**Task prompt**: Copy each line of the data beneath in which the word "skill" appears.

**Extracted material**:
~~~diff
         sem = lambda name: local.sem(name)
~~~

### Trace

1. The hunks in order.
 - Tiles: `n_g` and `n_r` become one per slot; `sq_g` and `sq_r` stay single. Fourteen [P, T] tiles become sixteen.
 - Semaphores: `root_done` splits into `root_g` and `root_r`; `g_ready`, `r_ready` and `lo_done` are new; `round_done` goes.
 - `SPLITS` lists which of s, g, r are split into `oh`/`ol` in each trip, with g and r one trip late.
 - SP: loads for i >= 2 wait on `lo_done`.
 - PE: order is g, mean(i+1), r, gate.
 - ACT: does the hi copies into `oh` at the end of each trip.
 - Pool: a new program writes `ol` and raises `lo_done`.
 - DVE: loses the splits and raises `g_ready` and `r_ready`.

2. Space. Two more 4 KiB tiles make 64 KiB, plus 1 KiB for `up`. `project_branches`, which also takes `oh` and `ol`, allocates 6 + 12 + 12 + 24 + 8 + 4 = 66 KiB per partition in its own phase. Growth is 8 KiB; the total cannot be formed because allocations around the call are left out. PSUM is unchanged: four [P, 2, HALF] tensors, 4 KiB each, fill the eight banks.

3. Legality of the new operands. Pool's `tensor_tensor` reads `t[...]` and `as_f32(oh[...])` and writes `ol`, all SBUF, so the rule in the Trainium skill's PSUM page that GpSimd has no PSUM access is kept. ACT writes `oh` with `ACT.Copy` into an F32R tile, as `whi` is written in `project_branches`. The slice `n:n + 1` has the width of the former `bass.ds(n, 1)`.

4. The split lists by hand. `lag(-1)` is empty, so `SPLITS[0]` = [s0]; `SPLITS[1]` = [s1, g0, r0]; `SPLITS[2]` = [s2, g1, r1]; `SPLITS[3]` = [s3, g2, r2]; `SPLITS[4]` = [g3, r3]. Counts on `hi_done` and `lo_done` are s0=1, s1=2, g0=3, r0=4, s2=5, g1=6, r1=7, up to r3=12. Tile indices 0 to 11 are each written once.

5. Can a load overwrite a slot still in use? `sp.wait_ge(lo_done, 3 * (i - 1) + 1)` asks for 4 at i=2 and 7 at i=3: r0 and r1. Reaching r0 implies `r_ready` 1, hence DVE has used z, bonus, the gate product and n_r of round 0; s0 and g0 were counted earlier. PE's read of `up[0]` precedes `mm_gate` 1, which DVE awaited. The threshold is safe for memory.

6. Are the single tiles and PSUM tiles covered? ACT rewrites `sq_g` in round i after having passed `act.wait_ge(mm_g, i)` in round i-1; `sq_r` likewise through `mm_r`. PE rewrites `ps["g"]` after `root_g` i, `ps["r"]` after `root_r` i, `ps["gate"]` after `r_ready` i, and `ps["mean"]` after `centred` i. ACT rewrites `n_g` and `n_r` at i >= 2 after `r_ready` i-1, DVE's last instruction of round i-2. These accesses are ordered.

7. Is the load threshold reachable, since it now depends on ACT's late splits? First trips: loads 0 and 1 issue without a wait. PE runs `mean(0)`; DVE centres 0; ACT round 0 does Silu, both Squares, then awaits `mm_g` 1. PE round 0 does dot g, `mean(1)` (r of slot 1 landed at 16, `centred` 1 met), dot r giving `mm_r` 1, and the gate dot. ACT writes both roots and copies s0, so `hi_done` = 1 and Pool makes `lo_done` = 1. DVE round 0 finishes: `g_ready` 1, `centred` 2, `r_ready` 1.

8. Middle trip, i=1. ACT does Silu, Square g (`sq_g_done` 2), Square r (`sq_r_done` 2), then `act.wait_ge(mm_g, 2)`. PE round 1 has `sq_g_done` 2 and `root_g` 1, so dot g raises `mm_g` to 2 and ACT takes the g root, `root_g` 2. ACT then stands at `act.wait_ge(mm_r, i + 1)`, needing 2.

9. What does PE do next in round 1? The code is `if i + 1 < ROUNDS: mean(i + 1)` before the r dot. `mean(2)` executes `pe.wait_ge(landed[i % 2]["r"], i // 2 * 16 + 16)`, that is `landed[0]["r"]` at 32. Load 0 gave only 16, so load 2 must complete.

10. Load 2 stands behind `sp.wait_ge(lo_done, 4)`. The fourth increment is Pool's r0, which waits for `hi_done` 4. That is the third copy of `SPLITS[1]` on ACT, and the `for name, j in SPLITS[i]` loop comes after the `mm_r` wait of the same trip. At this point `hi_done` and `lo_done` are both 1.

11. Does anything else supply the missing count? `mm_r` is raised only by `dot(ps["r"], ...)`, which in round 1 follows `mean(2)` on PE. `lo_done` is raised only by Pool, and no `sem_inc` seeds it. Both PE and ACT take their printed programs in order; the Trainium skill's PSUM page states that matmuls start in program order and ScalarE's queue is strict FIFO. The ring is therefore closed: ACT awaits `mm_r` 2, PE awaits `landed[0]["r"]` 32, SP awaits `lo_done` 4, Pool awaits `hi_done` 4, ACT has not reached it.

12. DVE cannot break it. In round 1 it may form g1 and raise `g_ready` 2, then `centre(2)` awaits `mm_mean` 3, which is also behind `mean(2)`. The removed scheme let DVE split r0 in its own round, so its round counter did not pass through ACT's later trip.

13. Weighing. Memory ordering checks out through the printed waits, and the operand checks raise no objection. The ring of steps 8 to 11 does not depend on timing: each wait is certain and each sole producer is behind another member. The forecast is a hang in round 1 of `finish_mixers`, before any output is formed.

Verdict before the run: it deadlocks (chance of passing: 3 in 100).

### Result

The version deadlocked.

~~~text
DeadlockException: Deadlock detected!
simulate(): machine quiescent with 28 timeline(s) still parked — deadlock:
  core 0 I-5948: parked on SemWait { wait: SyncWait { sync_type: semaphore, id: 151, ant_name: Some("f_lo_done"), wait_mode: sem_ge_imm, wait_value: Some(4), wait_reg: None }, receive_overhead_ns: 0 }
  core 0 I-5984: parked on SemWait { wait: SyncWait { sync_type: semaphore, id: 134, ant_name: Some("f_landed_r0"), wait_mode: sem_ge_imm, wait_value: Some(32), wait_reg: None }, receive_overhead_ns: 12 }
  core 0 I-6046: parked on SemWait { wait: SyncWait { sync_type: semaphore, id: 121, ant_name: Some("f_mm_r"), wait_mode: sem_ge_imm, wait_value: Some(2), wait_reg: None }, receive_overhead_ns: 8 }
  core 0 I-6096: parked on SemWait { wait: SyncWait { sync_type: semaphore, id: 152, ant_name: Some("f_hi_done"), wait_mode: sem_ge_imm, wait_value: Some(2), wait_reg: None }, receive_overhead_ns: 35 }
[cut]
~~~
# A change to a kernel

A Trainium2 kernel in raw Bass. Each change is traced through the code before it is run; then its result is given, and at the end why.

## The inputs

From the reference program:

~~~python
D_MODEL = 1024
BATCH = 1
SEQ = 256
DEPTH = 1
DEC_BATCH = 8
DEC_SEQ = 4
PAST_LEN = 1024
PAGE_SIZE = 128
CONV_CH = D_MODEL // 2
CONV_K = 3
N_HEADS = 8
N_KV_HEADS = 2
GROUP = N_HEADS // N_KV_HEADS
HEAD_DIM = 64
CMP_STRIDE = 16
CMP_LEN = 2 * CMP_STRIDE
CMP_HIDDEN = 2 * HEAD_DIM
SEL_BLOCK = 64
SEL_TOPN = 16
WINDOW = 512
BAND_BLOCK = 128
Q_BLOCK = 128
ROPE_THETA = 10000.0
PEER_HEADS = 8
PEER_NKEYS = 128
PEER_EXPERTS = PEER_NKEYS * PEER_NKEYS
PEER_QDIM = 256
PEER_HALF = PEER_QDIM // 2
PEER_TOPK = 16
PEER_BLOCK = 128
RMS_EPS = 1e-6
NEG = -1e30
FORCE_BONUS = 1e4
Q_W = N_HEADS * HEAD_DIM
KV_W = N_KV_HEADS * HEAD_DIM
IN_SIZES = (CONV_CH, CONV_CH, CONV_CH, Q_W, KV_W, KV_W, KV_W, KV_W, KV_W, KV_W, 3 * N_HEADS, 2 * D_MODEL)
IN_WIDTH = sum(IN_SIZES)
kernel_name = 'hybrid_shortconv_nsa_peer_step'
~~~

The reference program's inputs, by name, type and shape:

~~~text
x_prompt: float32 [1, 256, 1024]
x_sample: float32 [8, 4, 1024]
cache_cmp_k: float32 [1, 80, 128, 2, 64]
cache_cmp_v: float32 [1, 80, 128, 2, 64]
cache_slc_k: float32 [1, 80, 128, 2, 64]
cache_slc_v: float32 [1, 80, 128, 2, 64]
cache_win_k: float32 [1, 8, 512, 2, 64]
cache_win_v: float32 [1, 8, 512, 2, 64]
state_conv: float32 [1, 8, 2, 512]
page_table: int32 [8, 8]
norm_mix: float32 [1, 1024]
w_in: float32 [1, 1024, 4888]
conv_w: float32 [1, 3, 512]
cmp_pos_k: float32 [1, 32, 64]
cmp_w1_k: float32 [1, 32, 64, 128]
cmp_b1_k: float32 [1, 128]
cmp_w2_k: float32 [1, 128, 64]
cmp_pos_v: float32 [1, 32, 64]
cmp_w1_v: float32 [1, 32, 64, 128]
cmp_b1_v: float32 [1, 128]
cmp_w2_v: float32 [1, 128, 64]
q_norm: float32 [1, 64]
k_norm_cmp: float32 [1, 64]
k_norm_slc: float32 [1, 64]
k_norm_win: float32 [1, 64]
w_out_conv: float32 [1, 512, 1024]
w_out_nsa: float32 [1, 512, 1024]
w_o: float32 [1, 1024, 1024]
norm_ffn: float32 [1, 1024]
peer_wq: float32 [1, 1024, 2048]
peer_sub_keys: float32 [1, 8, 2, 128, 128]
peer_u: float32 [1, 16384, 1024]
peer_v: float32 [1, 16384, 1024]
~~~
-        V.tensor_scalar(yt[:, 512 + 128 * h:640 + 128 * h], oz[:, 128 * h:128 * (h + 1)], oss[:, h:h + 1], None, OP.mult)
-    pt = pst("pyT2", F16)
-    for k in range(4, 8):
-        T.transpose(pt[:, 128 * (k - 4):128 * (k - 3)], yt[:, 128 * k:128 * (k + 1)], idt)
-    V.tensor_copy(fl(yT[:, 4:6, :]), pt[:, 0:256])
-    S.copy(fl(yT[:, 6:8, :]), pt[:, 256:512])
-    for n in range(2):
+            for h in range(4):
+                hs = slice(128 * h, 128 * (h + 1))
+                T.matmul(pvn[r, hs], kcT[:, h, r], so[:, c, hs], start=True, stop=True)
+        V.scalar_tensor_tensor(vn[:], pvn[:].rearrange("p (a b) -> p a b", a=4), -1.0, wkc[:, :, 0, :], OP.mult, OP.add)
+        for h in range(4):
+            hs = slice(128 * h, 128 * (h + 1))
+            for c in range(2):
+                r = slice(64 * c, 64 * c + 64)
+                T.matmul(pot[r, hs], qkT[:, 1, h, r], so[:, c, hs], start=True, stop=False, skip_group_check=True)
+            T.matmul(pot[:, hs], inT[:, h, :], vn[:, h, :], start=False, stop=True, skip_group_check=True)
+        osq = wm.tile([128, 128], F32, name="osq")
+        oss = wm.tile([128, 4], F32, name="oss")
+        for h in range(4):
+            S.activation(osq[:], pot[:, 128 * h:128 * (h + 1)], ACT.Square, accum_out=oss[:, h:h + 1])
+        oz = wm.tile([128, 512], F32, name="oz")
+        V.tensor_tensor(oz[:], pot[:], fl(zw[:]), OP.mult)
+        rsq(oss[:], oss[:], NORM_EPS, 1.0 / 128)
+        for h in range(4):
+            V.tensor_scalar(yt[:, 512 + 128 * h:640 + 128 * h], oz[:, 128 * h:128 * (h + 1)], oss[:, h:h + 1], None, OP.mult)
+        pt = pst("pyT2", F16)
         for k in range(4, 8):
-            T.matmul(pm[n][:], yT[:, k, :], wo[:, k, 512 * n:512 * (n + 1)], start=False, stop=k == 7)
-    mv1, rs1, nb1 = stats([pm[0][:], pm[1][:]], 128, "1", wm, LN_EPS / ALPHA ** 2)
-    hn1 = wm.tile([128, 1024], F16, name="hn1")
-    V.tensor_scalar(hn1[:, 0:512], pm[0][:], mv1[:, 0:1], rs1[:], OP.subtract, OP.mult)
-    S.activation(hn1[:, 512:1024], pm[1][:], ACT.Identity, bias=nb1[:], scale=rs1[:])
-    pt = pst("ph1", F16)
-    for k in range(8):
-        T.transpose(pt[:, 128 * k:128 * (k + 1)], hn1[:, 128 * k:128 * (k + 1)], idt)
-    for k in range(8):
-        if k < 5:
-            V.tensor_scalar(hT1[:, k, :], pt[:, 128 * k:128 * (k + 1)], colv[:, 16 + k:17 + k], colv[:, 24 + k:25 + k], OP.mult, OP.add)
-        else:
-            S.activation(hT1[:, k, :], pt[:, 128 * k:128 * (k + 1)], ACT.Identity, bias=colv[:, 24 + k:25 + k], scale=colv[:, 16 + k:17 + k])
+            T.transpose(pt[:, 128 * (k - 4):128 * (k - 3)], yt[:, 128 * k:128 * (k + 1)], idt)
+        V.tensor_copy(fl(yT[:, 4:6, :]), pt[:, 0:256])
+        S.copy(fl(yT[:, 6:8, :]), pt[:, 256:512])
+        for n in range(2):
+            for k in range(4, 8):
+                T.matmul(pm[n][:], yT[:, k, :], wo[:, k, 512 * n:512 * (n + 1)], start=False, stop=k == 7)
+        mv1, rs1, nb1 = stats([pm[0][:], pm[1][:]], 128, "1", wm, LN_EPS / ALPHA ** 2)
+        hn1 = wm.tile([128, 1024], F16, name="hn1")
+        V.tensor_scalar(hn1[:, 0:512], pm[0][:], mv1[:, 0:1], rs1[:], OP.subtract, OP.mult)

**Solution for this problem**:
3. Legality of the new operands. Pool's `tensor_tensor` reads `t[...]` and `as_f32(oh[...])` and writes `ol`, all SBUF, so the rule in the Trainium skill's PSUM page that GpSimd has no PSUM access is kept. ACT writes `oh` with `ACT.Copy` into an F32R tile, as `whi` is written in `project_branches`. The slice `n:n + 1` has the width of the former `bass.ds(n, 1)`.
11. Does anything else supply the missing count? `mm_r` is raised only by `dot(ps["r"], ...)`, which in round 1 follows `mean(2)` on PE. `lo_done` is raised only by Pool, and no `sem_inc` seeds it. Both PE and ACT take their printed programs in order; the Trainium skill's PSUM page states that matmuls start in program order and ScalarE's queue is strict FIFO. The ring is therefore closed: ACT awaits `mm_r` 2, PE awaits `landed[0]["r"]` 32, SP awaits `lo_done` 4, Pool awaits `hi_done` 4, ACT has not reached it.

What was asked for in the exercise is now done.